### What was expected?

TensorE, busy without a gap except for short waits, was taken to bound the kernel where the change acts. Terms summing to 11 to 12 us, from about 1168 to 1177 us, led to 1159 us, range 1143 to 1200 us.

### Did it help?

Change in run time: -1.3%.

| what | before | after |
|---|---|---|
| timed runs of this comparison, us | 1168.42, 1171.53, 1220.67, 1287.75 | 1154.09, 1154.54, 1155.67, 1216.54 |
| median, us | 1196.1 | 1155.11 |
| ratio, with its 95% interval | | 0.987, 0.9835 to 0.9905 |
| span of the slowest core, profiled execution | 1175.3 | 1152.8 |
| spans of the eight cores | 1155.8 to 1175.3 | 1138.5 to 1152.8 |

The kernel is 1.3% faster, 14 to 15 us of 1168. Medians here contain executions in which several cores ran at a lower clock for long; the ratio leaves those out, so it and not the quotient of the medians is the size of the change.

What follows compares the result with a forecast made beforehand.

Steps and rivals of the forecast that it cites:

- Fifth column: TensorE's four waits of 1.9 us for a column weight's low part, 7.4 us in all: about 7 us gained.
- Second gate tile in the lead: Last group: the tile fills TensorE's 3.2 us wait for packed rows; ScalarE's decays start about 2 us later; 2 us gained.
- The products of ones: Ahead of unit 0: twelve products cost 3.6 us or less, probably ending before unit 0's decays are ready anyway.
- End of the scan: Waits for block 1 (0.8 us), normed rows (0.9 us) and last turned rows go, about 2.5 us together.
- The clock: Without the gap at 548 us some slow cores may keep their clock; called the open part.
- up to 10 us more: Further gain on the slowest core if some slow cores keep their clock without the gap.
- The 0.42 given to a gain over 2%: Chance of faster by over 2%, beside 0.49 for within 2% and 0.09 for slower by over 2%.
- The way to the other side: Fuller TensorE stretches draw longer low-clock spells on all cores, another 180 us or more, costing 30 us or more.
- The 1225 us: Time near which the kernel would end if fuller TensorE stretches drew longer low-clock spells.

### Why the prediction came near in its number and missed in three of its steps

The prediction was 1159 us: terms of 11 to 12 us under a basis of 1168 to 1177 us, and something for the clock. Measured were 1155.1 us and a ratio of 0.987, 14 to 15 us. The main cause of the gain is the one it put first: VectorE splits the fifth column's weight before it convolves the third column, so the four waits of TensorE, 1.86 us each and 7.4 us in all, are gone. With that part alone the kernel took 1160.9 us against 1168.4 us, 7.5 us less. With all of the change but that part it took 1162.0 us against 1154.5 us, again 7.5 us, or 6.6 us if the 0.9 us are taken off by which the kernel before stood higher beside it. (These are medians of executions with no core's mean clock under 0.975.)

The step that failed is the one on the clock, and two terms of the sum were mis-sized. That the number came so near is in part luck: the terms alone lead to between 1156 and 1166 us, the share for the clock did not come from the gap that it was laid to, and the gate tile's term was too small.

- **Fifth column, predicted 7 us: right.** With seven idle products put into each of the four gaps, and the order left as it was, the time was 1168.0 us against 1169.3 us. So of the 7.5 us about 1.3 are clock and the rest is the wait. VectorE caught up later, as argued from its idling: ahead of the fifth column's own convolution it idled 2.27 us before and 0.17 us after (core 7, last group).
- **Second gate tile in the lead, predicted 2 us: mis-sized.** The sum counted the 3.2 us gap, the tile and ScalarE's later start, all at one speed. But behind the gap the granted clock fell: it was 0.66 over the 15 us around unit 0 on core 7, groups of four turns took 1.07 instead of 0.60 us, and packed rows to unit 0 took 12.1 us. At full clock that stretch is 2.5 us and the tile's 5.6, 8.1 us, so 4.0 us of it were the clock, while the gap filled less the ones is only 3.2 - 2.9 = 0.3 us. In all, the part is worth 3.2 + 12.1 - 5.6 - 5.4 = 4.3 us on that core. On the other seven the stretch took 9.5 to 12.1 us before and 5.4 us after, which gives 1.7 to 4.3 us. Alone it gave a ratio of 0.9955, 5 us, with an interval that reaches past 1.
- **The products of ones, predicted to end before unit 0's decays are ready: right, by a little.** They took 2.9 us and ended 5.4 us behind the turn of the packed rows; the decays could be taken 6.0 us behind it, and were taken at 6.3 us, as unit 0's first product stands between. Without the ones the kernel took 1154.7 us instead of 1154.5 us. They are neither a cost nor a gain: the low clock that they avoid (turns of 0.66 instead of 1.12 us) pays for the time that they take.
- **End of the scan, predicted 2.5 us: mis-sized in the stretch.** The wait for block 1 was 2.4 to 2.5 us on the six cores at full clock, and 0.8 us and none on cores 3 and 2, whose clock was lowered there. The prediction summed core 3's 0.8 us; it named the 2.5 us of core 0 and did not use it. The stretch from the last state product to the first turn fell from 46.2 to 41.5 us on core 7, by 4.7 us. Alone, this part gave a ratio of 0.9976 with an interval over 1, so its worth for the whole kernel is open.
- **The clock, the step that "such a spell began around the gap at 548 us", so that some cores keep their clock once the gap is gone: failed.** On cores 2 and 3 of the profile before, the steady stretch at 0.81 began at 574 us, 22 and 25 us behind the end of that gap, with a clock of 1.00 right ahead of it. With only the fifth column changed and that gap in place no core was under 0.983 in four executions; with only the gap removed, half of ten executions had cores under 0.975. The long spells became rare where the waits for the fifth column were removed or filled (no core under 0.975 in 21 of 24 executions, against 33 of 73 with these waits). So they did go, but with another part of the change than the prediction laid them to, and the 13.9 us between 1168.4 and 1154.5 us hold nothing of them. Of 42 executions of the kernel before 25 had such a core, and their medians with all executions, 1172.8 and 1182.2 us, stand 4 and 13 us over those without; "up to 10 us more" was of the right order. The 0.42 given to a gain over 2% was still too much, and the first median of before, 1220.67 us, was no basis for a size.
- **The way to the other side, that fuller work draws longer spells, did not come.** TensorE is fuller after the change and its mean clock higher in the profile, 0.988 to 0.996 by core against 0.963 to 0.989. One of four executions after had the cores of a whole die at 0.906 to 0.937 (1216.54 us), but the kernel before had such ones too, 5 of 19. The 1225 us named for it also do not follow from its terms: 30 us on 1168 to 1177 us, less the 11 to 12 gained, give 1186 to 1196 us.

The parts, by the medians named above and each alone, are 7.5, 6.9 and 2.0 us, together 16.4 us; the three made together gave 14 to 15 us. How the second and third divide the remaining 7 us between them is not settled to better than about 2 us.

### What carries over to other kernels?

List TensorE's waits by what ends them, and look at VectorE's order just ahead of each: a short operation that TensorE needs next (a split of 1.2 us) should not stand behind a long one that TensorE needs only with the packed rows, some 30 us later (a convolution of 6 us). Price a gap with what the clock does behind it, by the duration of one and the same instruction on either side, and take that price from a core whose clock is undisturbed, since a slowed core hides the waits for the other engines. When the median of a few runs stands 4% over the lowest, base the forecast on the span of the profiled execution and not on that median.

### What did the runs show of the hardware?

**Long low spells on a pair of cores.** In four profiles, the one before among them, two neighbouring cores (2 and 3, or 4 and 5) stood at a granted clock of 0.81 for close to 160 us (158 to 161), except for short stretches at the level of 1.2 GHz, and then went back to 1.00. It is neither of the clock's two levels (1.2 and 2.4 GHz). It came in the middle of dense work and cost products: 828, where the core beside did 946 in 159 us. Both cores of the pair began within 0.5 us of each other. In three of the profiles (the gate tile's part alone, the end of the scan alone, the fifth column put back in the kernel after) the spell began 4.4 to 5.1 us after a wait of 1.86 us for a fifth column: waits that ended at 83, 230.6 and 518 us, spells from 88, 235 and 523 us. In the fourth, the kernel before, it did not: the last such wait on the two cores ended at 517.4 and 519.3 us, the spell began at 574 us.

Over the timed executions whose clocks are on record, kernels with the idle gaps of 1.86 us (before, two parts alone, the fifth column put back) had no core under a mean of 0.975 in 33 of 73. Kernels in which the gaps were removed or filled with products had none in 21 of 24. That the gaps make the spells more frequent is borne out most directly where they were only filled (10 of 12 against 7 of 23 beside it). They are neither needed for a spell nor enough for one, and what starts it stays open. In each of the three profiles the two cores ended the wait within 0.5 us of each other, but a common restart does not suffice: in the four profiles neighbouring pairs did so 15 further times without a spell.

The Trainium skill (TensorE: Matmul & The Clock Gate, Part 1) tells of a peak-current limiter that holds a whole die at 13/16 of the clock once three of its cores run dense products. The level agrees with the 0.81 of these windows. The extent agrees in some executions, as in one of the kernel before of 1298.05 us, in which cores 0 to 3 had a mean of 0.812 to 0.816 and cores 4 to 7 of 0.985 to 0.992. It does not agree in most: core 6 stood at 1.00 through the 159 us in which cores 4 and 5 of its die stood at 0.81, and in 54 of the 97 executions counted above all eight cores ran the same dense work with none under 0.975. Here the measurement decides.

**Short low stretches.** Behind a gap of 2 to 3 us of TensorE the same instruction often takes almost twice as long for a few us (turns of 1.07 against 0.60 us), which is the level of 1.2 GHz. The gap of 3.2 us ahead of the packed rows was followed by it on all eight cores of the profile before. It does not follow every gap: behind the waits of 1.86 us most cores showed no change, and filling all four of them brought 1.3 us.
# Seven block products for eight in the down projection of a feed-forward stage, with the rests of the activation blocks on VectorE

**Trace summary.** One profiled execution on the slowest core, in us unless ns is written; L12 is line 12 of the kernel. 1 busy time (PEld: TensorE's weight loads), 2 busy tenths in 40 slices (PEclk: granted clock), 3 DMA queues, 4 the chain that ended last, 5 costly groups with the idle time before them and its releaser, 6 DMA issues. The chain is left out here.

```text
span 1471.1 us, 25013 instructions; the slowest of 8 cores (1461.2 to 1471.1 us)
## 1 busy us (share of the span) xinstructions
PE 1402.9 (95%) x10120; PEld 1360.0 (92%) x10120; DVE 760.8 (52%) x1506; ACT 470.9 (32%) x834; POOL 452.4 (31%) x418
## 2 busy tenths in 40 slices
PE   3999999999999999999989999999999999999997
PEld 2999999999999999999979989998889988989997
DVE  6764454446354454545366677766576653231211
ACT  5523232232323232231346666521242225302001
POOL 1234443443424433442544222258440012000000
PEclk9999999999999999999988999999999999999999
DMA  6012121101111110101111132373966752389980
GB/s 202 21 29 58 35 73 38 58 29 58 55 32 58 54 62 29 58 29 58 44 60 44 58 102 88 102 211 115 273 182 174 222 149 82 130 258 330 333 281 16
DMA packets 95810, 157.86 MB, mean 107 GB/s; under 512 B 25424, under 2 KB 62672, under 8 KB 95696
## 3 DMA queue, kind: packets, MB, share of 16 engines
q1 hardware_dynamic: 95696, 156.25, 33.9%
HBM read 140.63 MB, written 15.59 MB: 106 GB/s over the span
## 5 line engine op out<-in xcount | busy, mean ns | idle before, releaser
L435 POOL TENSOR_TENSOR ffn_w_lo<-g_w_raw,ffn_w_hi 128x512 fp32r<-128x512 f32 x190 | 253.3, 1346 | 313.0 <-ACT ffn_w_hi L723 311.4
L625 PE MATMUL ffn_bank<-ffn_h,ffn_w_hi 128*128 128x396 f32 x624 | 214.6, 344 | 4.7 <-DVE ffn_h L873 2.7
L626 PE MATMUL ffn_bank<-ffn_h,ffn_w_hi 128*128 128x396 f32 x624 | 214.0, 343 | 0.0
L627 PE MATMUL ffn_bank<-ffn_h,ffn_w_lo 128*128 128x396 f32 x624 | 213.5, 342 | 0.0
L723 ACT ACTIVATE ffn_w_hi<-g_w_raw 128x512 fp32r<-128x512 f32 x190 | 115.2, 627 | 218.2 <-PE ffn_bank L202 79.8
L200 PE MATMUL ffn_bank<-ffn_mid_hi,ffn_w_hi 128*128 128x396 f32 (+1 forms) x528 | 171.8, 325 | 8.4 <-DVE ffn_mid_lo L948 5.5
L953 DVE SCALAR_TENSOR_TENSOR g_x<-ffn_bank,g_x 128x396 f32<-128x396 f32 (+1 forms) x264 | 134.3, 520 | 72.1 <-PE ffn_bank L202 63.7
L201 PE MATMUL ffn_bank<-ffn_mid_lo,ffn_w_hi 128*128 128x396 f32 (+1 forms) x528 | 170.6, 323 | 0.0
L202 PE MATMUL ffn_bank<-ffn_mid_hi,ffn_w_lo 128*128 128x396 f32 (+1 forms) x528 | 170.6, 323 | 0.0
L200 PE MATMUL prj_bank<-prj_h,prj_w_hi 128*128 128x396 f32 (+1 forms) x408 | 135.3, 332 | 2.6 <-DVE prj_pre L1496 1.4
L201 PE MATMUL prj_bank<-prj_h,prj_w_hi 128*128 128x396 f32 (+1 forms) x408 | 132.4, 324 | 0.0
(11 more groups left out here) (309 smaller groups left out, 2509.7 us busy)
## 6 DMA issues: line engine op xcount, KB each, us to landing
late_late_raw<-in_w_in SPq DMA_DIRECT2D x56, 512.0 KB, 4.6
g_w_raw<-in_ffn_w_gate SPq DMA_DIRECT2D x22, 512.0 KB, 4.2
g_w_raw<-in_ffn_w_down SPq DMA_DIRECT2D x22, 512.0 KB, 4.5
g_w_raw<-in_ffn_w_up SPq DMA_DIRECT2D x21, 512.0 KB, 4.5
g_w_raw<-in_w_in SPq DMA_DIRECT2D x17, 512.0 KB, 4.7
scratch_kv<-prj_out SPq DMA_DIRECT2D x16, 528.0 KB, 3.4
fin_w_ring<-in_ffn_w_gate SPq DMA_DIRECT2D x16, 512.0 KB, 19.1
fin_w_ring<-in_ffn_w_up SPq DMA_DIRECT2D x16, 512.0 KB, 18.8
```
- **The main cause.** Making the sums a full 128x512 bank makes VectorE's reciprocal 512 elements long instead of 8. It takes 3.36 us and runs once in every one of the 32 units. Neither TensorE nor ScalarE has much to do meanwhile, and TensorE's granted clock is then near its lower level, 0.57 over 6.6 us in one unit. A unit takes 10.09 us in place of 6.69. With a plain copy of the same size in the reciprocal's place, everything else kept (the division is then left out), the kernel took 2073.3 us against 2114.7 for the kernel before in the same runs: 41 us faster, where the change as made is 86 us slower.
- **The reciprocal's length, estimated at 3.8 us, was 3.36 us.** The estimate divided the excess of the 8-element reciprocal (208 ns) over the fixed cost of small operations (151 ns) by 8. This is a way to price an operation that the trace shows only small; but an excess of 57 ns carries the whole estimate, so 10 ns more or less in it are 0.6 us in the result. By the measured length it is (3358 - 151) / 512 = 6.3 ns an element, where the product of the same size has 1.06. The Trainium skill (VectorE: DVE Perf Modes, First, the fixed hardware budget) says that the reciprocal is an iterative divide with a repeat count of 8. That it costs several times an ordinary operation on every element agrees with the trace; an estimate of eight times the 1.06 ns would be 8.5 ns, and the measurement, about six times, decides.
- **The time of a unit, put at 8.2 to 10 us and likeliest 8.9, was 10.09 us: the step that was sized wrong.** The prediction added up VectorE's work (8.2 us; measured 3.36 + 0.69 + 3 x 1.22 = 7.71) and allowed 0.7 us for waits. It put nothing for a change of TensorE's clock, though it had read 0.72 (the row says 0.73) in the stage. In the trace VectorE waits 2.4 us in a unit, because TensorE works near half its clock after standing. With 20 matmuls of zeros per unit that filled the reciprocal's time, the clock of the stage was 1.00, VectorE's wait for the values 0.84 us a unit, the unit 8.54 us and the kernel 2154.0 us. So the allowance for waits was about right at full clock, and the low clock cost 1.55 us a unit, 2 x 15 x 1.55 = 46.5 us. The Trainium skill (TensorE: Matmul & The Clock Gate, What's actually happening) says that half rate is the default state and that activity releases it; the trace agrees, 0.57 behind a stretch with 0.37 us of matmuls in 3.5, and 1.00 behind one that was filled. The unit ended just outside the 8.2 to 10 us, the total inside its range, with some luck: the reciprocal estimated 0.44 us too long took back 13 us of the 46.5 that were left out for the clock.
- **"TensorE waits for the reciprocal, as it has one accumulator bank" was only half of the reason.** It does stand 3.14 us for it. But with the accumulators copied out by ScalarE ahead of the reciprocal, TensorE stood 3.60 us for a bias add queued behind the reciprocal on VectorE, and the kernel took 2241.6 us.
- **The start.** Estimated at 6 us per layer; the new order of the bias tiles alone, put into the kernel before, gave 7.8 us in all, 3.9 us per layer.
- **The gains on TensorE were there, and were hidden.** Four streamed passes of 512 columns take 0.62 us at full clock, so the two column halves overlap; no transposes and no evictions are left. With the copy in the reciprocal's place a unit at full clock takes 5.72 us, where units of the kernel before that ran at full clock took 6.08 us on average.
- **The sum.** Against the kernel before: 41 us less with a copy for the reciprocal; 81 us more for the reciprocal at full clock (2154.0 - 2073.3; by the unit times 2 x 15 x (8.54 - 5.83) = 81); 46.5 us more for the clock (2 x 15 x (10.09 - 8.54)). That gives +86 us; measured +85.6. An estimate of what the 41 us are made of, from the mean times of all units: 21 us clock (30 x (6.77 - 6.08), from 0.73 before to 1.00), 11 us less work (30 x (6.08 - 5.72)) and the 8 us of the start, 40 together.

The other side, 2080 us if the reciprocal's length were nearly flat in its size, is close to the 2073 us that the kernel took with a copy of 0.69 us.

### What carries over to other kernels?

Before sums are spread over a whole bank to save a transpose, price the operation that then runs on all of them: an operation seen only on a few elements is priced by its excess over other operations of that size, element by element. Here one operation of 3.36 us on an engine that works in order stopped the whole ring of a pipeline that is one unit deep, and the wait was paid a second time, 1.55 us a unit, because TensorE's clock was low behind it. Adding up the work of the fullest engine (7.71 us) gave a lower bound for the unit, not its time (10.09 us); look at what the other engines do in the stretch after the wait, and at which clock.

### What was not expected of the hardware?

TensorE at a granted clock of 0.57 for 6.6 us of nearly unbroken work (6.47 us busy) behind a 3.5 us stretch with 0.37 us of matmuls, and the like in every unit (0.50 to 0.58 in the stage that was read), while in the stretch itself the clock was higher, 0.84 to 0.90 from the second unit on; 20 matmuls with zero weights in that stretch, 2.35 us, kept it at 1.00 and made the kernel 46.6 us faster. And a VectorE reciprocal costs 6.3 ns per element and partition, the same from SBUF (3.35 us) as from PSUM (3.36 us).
........
Task objective: In the listing, find every line with the word "PEld" and state how many there are, nothing more.

Completed exercise: 3